- **Task**
Print, in exact form, the lines below from the one containing "TOPK_MAX = 256" through the one containing "(N_DENSE, D_FF, D_MODEL))", and omit all others.
Data shown section start
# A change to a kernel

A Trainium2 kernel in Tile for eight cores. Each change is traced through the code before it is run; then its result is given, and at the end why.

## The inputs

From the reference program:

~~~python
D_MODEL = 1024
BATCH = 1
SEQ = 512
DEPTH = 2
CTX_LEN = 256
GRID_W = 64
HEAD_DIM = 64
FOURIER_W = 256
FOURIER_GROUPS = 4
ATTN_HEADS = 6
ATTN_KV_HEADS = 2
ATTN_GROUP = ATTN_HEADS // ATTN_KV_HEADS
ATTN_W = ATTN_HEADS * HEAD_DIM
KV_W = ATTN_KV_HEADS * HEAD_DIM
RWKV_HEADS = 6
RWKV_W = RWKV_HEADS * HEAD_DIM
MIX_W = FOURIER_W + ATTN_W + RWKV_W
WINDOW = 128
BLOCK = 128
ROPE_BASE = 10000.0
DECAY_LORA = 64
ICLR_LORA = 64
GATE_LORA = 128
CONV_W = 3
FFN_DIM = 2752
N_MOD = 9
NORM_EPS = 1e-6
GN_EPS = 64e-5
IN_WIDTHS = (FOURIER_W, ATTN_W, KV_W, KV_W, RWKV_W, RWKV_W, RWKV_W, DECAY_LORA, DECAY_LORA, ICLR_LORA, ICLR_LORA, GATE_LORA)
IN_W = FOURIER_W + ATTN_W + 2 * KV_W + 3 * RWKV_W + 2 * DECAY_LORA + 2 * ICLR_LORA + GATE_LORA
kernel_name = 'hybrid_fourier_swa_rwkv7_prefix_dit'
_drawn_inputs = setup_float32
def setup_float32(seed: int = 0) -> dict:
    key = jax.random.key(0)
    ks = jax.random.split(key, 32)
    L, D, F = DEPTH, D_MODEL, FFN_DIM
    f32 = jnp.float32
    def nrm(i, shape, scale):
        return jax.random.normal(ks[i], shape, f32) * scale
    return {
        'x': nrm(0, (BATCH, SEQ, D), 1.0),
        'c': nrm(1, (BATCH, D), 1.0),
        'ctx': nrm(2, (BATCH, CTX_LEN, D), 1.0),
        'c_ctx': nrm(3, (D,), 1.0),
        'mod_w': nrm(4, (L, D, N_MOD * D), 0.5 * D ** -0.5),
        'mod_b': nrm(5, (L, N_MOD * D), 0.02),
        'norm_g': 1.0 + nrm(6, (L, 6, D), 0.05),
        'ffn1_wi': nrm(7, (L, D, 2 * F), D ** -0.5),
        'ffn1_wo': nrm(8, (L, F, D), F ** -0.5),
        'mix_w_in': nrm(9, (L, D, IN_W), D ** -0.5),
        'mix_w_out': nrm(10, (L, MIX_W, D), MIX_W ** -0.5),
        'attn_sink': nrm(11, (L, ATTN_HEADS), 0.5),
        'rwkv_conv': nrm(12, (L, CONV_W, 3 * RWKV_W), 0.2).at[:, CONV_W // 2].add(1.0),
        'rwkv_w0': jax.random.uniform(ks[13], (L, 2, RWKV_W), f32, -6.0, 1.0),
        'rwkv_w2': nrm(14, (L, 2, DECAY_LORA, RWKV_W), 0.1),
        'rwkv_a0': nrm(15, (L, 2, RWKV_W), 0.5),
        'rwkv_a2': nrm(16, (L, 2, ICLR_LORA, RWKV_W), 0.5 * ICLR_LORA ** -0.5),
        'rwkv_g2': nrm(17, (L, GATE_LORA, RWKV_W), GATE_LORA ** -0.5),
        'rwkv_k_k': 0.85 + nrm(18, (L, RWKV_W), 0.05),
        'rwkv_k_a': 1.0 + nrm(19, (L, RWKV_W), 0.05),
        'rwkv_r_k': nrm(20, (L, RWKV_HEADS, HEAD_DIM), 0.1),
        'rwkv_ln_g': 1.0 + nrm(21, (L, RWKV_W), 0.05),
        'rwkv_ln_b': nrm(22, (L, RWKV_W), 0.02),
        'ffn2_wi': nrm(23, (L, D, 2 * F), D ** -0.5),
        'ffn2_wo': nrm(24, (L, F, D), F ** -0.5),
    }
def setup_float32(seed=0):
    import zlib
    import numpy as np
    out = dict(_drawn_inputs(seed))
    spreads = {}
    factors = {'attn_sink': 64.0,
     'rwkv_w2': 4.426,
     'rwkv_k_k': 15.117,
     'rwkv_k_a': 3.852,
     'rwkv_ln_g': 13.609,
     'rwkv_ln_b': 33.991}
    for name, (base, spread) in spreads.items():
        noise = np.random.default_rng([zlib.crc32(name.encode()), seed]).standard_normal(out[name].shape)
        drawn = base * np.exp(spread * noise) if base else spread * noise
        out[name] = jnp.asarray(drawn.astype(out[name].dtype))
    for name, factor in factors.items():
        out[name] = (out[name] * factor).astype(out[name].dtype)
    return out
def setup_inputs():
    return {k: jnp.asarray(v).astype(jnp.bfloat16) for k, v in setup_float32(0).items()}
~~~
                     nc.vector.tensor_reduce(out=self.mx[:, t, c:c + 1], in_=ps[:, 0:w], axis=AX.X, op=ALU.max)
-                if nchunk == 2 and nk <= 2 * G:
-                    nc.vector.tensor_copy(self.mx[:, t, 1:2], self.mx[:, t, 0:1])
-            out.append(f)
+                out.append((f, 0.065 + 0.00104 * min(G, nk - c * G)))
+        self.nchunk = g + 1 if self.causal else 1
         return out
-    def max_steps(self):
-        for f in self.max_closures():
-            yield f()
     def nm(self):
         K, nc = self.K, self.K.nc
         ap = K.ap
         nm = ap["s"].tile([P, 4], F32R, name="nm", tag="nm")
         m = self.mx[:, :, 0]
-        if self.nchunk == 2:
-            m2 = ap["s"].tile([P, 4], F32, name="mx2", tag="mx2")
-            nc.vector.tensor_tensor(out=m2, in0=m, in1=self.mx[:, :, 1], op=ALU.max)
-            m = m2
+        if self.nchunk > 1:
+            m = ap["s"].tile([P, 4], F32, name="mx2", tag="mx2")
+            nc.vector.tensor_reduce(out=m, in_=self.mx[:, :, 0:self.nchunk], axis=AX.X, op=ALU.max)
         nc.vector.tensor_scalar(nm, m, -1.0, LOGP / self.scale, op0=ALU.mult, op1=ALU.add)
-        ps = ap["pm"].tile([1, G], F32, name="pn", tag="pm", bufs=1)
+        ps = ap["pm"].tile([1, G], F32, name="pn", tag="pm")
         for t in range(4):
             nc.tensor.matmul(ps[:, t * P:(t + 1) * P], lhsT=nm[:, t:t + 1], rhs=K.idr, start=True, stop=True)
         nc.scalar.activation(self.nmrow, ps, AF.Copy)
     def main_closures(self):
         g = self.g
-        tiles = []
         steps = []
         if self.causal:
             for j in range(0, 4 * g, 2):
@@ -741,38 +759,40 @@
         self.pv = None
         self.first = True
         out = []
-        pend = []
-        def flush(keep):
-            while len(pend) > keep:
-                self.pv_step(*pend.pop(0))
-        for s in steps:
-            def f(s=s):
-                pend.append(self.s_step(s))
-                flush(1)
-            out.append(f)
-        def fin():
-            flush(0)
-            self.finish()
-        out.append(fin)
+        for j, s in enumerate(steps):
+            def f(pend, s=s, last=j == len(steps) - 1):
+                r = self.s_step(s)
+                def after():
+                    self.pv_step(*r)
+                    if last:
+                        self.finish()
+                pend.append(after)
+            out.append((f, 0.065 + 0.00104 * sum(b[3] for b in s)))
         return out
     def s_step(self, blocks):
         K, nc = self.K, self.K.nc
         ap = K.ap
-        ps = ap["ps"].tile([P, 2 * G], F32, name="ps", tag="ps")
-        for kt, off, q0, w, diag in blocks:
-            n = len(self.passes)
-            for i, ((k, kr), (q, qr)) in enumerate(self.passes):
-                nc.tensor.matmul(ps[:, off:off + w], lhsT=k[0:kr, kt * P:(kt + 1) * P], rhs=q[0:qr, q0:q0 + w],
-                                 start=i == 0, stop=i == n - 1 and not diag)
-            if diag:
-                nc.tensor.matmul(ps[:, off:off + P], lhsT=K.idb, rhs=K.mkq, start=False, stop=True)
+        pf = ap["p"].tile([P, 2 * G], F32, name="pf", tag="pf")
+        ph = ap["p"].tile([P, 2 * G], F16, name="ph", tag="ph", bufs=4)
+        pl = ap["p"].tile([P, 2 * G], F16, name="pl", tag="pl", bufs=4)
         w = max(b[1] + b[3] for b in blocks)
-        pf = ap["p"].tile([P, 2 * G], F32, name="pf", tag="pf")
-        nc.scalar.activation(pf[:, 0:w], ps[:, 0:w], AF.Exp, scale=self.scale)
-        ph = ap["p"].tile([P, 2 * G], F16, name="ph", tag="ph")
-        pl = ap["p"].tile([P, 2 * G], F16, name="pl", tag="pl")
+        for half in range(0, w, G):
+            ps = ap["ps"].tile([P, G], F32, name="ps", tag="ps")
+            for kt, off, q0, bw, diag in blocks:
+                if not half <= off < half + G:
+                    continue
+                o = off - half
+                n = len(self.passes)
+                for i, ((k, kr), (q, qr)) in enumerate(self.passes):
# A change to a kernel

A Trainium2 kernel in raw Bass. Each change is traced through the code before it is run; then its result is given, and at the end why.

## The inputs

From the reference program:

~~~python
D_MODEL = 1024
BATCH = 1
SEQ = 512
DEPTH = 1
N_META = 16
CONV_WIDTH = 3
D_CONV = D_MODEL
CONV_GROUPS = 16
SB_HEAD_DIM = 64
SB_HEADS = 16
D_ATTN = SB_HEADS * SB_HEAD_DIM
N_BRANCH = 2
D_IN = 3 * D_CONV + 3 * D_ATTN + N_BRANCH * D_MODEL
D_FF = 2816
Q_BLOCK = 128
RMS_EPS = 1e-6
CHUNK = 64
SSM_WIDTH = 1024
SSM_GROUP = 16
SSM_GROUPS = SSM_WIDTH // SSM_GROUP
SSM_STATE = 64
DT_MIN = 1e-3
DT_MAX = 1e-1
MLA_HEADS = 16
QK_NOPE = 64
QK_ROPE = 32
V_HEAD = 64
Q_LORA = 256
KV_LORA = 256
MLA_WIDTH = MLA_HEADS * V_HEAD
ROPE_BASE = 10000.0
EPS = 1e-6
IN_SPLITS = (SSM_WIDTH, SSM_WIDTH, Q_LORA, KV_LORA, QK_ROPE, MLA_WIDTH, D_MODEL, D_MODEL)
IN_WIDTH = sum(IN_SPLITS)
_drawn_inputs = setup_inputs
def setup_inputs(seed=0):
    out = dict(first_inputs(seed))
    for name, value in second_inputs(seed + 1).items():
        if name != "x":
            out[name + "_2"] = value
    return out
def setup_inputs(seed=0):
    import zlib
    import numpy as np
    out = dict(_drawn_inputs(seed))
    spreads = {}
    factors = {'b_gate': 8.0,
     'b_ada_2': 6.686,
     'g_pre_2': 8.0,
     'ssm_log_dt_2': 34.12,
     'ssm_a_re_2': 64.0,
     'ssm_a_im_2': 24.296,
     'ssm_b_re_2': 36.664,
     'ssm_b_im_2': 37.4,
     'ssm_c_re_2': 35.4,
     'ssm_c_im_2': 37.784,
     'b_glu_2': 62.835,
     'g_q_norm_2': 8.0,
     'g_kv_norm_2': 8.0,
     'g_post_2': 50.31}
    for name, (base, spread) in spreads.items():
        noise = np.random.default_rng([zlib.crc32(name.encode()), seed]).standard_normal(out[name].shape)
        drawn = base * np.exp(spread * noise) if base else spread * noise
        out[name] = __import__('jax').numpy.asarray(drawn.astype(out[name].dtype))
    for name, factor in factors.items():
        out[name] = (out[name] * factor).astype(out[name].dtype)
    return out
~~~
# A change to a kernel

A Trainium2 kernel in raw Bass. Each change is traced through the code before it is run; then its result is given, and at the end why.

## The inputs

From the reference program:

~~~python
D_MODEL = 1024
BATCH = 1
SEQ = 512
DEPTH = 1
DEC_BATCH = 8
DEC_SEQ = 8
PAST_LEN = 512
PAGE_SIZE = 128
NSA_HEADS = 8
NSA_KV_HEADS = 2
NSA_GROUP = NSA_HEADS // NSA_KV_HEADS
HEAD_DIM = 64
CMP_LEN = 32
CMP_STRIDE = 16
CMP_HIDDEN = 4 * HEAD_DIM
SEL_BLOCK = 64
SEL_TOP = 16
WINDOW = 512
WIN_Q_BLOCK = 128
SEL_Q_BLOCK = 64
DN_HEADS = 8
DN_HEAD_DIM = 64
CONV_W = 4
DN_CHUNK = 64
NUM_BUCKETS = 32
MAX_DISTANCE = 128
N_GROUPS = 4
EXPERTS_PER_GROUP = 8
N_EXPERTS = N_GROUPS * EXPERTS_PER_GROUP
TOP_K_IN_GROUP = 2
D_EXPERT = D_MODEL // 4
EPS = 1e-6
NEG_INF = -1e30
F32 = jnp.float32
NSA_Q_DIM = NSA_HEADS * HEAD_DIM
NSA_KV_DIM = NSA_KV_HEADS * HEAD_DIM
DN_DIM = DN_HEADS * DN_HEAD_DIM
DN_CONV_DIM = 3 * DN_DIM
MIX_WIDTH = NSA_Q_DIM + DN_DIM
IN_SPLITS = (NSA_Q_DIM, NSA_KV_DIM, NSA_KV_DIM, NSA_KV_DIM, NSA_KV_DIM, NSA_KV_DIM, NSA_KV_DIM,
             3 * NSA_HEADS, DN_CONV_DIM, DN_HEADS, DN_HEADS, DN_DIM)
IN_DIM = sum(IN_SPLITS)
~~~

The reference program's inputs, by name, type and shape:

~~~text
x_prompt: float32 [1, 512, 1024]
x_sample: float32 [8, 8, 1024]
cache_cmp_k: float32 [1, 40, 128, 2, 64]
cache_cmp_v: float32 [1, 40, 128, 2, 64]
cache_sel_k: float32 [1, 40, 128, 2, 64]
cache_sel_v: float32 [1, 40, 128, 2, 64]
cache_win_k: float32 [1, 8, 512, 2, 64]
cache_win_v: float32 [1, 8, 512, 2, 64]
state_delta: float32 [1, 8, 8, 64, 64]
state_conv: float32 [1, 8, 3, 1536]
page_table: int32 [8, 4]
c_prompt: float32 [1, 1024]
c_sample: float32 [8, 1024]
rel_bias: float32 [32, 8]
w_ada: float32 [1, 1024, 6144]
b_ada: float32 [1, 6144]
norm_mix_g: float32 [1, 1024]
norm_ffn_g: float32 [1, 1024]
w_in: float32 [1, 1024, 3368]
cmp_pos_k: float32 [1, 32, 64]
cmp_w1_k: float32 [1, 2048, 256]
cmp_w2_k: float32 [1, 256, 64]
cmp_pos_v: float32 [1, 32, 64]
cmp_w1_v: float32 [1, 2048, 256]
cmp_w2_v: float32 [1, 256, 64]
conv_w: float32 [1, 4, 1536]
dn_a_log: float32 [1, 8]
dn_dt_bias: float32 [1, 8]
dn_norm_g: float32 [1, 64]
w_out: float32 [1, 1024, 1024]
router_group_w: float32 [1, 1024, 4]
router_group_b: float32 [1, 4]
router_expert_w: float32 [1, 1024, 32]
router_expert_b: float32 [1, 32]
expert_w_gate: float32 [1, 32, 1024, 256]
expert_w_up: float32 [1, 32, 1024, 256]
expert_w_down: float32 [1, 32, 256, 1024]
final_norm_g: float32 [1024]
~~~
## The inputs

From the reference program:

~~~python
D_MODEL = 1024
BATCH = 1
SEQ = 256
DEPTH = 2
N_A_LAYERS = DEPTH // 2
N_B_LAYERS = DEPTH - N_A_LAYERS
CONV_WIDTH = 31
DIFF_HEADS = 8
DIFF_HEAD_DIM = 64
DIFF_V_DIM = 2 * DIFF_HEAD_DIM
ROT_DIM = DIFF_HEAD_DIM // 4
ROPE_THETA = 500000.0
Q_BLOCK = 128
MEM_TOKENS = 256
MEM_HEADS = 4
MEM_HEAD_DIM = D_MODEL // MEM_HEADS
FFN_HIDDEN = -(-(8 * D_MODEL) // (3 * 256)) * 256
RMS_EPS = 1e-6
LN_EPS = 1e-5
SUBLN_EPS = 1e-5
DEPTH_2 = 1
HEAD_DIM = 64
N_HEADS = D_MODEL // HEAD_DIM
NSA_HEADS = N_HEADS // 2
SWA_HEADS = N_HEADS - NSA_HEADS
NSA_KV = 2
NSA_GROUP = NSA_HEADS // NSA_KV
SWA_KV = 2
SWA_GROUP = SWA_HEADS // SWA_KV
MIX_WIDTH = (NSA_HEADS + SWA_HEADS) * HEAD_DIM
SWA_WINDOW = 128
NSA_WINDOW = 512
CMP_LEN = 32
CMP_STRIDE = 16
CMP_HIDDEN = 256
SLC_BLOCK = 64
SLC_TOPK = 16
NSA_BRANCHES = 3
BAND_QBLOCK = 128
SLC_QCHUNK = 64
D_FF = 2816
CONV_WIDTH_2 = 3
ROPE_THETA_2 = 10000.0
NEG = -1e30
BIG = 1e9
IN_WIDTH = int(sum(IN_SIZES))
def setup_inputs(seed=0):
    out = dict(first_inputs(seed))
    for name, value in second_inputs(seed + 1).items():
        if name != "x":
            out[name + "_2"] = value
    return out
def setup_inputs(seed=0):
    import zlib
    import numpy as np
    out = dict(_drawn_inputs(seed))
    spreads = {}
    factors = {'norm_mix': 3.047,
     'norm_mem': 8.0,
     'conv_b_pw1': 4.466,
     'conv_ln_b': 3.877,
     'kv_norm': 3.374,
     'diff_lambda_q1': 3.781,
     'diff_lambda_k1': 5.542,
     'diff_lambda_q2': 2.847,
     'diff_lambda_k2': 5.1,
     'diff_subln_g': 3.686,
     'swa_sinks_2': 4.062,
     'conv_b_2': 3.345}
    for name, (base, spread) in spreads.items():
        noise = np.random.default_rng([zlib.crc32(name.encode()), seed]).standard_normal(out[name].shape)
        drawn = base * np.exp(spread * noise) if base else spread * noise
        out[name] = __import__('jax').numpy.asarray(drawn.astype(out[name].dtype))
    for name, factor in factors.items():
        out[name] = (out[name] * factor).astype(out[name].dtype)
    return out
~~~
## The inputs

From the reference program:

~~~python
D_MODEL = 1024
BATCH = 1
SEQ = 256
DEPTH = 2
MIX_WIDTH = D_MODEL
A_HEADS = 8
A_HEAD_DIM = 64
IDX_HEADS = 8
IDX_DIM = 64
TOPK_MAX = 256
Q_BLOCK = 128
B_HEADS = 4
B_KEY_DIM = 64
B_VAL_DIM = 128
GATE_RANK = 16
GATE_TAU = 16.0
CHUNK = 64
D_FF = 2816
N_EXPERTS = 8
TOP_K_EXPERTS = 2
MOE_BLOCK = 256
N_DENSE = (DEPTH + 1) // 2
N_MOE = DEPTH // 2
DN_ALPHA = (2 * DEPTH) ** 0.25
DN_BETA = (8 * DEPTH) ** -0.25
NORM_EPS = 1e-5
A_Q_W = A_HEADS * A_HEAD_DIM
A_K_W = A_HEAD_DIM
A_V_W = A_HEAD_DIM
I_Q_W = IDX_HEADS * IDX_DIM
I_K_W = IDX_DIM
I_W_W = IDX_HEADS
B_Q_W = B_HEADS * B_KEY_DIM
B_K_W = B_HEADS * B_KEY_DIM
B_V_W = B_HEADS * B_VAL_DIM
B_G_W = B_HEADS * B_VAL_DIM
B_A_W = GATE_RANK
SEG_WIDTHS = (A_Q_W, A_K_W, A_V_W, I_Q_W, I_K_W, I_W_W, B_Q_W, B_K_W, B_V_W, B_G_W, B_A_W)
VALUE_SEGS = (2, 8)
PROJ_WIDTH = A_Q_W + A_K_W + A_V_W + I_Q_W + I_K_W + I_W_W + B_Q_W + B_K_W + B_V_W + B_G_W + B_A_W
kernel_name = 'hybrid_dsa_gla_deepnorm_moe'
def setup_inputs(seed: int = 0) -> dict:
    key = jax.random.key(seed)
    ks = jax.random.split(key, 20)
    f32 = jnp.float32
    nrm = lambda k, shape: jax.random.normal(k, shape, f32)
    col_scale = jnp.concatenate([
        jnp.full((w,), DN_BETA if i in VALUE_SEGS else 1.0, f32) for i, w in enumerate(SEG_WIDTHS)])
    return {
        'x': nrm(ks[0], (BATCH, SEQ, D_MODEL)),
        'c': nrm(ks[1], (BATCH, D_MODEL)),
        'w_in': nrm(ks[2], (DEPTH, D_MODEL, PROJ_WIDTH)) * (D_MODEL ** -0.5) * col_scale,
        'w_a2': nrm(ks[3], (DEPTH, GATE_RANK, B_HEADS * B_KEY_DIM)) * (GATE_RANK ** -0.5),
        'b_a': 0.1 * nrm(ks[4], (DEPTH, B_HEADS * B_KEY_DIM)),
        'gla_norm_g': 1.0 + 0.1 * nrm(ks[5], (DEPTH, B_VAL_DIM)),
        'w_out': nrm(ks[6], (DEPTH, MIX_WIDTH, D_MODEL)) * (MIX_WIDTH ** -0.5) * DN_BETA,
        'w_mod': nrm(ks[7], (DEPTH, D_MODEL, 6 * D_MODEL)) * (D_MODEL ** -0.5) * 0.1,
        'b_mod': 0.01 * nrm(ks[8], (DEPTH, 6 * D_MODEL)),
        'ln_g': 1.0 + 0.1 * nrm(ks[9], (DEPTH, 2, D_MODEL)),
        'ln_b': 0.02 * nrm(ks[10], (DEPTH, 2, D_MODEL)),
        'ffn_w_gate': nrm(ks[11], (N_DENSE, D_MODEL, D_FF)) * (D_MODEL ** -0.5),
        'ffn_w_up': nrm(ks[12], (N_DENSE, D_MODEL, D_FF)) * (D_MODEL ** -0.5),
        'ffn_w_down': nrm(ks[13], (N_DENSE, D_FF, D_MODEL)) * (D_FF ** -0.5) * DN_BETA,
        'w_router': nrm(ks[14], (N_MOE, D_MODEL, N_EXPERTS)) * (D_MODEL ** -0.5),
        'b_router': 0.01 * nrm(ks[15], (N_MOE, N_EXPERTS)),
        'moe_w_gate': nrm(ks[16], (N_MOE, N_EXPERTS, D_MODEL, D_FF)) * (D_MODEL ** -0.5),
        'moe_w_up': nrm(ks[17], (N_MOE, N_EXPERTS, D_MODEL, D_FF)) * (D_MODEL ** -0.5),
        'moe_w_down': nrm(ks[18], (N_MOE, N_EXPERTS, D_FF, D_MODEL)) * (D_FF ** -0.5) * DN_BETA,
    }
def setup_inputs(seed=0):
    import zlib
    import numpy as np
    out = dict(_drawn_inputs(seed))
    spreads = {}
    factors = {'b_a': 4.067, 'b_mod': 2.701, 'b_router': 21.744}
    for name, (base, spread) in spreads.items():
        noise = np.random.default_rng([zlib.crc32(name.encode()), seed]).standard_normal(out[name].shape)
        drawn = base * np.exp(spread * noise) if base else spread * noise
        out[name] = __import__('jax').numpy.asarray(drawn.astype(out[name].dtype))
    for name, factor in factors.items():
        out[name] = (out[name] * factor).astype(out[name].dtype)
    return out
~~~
Data shown section end
- **Response to the task**
TOPK_MAX = 256
Q_BLOCK = 128
B_HEADS = 4
B_KEY_DIM = 64
B_VAL_DIM = 128
GATE_RANK = 16
GATE_TAU = 16.0
CHUNK = 64
D_FF = 2816
N_EXPERTS = 8
TOP_K_EXPERTS = 2
MOE_BLOCK = 256
N_DENSE = (DEPTH + 1) // 2
N_MOE = DEPTH // 2
DN_ALPHA = (2 * DEPTH) ** 0.25
DN_BETA = (8 * DEPTH) ** -0.25
NORM_EPS = 1e-5
A_Q_W = A_HEADS * A_HEAD_DIM
A_K_W = A_HEAD_DIM
A_V_W = A_HEAD_DIM
I_Q_W = IDX_HEADS * IDX_DIM
I_K_W = IDX_DIM
I_W_W = IDX_HEADS
B_Q_W = B_HEADS * B_KEY_DIM
B_K_W = B_HEADS * B_KEY_DIM
B_V_W = B_HEADS * B_VAL_DIM
B_G_W = B_HEADS * B_VAL_DIM
B_A_W = GATE_RANK
SEG_WIDTHS = (A_Q_W, A_K_W, A_V_W, I_Q_W, I_K_W, I_W_W, B_Q_W, B_K_W, B_V_W, B_G_W, B_A_W)
VALUE_SEGS = (2, 8)
PROJ_WIDTH = A_Q_W + A_K_W + A_V_W + I_Q_W + I_K_W + I_W_W + B_Q_W + B_K_W + B_V_W + B_G_W + B_A_W
kernel_name = 'hybrid_dsa_gla_deepnorm_moe'
def setup_inputs(seed: int = 0) -> dict:
    key = jax.random.key(seed)
    ks = jax.random.split(key, 20)
    f32 = jnp.float32
    nrm = lambda k, shape: jax.random.normal(k, shape, f32)
    col_scale = jnp.concatenate([
        jnp.full((w,), DN_BETA if i in VALUE_SEGS else 1.0, f32) for i, w in enumerate(SEG_WIDTHS)])
    return {
        'x': nrm(ks[0], (BATCH, SEQ, D_MODEL)),
        'c': nrm(ks[1], (BATCH, D_MODEL)),
        'w_in': nrm(ks[2], (DEPTH, D_MODEL, PROJ_WIDTH)) * (D_MODEL ** -0.5) * col_scale,
        'w_a2': nrm(ks[3], (DEPTH, GATE_RANK, B_HEADS * B_KEY_DIM)) * (GATE_RANK ** -0.5),
        'b_a': 0.1 * nrm(ks[4], (DEPTH, B_HEADS * B_KEY_DIM)),
        'gla_norm_g': 1.0 + 0.1 * nrm(ks[5], (DEPTH, B_VAL_DIM)),
        'w_out': nrm(ks[6], (DEPTH, MIX_WIDTH, D_MODEL)) * (MIX_WIDTH ** -0.5) * DN_BETA,
        'w_mod': nrm(ks[7], (DEPTH, D_MODEL, 6 * D_MODEL)) * (D_MODEL ** -0.5) * 0.1,
        'b_mod': 0.01 * nrm(ks[8], (DEPTH, 6 * D_MODEL)),
        'ln_g': 1.0 + 0.1 * nrm(ks[9], (DEPTH, 2, D_MODEL)),
        'ln_b': 0.02 * nrm(ks[10], (DEPTH, 2, D_MODEL)),
        'ffn_w_gate': nrm(ks[11], (N_DENSE, D_MODEL, D_FF)) * (D_MODEL ** -0.5),
        'ffn_w_up': nrm(ks[12], (N_DENSE, D_MODEL, D_FF)) * (D_MODEL ** -0.5),
        'ffn_w_down': nrm(ks[13], (N_DENSE, D_FF, D_MODEL)) * (D_FF ** -0.5) * DN_BETA,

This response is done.